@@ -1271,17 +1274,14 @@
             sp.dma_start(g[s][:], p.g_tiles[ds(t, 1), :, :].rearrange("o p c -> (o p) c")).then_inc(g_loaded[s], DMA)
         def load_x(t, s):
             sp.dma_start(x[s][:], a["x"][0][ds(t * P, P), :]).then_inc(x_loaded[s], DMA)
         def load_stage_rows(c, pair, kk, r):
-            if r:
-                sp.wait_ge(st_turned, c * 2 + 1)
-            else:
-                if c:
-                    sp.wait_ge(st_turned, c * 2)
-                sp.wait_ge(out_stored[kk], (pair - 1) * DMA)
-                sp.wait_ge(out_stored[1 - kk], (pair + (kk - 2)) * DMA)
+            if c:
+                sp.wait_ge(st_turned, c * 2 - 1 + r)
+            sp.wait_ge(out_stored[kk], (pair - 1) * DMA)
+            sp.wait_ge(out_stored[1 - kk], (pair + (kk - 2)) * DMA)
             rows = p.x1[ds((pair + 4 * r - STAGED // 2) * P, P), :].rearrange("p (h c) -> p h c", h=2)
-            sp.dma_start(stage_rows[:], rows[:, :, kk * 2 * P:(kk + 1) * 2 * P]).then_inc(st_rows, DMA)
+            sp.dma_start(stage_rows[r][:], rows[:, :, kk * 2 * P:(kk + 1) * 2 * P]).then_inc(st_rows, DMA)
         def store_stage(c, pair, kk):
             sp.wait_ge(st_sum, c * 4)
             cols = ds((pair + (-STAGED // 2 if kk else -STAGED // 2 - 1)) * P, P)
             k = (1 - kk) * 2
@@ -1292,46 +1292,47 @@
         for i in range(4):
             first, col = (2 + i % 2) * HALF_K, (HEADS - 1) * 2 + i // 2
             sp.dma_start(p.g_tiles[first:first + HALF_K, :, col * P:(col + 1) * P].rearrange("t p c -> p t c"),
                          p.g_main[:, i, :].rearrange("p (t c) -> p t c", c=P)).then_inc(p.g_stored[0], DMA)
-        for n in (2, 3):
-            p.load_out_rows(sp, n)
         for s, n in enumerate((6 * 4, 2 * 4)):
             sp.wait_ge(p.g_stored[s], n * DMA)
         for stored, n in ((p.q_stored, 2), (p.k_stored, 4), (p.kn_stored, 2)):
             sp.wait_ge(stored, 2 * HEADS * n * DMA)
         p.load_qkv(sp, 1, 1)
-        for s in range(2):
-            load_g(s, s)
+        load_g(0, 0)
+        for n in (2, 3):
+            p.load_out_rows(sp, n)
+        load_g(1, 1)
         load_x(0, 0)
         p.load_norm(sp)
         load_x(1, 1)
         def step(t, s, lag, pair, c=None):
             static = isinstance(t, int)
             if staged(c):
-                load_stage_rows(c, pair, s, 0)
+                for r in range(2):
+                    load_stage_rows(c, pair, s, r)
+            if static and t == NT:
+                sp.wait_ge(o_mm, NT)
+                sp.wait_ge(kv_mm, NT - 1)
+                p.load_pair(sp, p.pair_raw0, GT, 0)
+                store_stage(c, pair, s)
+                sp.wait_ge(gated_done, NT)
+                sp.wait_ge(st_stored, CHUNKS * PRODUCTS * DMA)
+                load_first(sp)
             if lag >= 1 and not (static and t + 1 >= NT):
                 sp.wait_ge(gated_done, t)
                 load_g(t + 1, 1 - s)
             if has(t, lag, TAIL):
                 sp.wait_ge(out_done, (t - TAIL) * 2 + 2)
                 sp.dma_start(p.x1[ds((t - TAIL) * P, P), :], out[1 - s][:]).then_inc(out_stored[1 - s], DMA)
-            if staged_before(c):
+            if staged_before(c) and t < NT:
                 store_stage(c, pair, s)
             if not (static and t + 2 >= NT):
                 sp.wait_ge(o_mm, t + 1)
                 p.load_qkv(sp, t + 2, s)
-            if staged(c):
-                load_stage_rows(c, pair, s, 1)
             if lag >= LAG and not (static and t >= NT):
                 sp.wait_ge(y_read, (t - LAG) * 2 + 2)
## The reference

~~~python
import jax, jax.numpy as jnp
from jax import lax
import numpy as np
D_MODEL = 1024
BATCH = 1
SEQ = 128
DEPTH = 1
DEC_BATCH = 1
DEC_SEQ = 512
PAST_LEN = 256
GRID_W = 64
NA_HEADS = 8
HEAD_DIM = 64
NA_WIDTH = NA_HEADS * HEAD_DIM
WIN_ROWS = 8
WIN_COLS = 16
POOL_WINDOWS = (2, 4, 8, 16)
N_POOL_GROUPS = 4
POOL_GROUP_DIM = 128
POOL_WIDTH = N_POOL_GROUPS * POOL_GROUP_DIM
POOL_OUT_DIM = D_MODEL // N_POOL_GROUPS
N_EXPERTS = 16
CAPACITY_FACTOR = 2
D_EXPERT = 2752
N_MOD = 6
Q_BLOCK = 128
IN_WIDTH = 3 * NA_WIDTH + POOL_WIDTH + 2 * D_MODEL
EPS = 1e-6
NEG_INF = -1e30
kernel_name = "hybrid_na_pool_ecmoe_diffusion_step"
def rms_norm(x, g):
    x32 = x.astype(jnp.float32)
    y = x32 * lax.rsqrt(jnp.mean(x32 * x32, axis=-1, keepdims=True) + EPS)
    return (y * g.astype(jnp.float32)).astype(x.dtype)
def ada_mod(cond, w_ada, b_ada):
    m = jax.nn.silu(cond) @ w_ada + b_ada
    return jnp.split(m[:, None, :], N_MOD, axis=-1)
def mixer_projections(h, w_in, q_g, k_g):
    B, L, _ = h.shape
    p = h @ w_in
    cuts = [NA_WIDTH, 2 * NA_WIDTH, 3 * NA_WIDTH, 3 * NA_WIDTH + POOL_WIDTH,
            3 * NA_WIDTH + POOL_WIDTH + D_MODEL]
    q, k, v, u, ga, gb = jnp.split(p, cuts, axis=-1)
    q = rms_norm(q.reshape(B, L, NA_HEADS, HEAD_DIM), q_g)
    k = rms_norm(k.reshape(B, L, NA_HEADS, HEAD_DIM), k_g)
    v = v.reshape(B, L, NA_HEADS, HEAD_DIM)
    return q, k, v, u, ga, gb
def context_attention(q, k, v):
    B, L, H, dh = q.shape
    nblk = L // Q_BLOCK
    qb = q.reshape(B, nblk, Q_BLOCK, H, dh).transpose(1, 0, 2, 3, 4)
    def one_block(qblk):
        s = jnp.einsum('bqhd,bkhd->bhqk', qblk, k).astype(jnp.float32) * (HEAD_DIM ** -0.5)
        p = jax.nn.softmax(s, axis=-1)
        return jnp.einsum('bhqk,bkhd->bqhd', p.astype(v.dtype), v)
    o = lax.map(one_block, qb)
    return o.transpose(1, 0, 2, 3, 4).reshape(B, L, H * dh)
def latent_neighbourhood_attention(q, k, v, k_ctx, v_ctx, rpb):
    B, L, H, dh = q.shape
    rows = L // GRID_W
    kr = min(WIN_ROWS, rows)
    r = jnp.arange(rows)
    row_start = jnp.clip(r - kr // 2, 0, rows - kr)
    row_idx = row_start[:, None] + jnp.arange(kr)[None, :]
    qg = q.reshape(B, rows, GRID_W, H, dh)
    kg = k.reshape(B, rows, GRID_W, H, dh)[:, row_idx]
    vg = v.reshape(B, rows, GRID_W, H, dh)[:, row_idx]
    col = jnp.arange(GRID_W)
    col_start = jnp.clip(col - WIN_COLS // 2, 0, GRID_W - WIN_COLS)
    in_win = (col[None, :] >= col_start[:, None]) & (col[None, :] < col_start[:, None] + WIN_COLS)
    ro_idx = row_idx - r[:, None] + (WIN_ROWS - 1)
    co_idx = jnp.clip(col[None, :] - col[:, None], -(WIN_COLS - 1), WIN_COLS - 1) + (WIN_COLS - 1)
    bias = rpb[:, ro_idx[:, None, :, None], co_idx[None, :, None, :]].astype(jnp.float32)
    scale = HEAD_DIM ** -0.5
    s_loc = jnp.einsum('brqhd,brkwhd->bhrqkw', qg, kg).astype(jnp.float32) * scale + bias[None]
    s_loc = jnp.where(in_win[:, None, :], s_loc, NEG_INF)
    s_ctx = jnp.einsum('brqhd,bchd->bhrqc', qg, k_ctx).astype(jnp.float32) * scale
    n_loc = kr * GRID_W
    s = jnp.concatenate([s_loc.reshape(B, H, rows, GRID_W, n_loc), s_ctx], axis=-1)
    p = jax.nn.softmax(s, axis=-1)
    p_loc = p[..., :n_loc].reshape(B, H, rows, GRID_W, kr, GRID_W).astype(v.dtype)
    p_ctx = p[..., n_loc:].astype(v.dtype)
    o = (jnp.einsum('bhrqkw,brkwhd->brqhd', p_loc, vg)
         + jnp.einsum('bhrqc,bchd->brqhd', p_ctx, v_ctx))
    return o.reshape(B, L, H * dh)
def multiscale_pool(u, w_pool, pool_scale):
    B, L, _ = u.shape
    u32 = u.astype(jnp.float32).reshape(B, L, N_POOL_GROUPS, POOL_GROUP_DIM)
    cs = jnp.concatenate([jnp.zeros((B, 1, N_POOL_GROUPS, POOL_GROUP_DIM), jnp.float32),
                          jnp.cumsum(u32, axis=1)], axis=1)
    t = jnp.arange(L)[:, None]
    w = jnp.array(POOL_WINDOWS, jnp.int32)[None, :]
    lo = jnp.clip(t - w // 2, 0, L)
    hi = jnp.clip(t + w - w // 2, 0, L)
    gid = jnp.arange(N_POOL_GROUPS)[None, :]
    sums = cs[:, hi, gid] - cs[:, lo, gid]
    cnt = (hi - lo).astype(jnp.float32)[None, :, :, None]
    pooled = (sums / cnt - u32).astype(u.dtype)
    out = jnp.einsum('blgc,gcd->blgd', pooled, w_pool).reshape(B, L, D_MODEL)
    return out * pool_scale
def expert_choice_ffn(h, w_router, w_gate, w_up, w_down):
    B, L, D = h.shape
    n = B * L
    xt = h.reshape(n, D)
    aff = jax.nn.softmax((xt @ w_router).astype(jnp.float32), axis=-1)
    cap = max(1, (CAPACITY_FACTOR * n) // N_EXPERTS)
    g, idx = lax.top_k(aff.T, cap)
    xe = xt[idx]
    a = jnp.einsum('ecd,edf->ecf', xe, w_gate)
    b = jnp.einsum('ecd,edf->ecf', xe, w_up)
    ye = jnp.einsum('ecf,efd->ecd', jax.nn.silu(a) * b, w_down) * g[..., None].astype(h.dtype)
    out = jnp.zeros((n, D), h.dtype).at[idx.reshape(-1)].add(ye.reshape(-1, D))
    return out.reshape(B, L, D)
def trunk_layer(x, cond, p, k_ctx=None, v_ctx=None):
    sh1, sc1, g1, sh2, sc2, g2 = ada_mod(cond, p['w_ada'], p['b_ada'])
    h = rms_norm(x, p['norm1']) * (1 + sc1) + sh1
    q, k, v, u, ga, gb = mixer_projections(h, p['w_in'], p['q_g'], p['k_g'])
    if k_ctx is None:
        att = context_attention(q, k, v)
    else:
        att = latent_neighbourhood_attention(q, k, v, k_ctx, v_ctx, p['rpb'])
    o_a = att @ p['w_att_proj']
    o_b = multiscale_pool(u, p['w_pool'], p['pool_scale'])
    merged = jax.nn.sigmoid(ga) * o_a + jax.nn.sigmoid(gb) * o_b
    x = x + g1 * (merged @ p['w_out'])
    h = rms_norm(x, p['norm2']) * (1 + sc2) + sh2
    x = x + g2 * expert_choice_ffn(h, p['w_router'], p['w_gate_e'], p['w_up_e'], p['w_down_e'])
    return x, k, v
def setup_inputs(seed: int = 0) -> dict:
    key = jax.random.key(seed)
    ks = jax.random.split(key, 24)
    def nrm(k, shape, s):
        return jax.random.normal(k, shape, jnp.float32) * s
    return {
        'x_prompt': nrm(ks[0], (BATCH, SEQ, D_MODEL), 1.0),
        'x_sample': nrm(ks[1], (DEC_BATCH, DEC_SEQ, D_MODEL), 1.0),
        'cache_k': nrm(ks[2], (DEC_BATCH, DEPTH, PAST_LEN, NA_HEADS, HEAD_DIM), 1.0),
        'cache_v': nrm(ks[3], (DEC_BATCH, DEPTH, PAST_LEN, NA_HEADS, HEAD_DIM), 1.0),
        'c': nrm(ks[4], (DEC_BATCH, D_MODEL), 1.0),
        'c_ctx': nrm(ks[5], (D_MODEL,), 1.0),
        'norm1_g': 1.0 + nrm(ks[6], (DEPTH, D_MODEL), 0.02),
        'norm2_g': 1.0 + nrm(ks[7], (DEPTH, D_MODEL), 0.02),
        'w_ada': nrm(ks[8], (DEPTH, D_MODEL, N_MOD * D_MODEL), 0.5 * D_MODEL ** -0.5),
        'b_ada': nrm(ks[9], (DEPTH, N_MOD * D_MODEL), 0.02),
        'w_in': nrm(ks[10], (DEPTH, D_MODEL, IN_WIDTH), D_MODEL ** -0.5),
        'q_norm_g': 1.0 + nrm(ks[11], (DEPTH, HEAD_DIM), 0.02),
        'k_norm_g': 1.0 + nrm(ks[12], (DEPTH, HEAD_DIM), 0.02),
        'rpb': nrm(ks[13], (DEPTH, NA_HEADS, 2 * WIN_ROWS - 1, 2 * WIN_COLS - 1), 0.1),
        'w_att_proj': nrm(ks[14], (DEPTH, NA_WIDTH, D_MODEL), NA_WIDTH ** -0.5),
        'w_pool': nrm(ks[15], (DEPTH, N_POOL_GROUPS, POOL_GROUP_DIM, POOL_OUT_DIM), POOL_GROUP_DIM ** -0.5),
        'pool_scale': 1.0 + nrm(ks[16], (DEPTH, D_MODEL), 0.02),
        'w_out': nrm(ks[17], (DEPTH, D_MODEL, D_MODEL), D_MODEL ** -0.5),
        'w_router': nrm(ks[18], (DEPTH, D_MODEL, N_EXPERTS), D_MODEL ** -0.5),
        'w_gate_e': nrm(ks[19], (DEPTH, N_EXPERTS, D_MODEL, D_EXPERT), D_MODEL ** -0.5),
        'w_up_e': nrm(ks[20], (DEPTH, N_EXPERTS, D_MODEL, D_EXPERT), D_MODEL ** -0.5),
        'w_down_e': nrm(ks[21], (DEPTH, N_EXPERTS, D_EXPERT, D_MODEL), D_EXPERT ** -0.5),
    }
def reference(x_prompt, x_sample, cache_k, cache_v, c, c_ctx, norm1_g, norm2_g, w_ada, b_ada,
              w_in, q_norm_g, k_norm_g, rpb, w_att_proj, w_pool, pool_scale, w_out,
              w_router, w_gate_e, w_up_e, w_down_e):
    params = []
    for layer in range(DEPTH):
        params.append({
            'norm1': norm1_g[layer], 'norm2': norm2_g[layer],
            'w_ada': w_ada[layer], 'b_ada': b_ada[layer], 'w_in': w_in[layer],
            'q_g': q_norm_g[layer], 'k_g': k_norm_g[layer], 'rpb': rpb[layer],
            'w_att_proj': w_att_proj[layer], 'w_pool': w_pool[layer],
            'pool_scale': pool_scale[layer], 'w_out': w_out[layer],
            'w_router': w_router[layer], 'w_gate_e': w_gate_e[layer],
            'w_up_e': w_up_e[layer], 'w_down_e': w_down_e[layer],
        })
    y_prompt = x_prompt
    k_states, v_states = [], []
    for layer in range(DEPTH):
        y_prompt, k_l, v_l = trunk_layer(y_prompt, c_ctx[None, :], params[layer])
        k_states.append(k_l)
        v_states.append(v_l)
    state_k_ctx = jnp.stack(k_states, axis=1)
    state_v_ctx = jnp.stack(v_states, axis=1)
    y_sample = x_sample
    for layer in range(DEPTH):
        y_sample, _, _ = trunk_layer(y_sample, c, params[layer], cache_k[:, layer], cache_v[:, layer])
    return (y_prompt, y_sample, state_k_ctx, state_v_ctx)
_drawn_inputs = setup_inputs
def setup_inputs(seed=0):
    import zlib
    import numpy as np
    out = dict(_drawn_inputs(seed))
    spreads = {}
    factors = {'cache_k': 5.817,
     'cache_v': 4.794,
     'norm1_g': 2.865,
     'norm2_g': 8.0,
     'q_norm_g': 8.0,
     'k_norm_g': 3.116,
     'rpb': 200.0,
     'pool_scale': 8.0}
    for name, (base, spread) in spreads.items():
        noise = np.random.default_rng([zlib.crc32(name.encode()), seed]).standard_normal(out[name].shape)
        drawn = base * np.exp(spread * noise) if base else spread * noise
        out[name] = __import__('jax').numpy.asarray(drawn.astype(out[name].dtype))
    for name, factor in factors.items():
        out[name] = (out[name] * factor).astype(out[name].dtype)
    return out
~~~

═══

Exercise goal ▸ Give the number of lines in the data that contain the string "sums", and nothing else.

Result of the exercise ▸ 2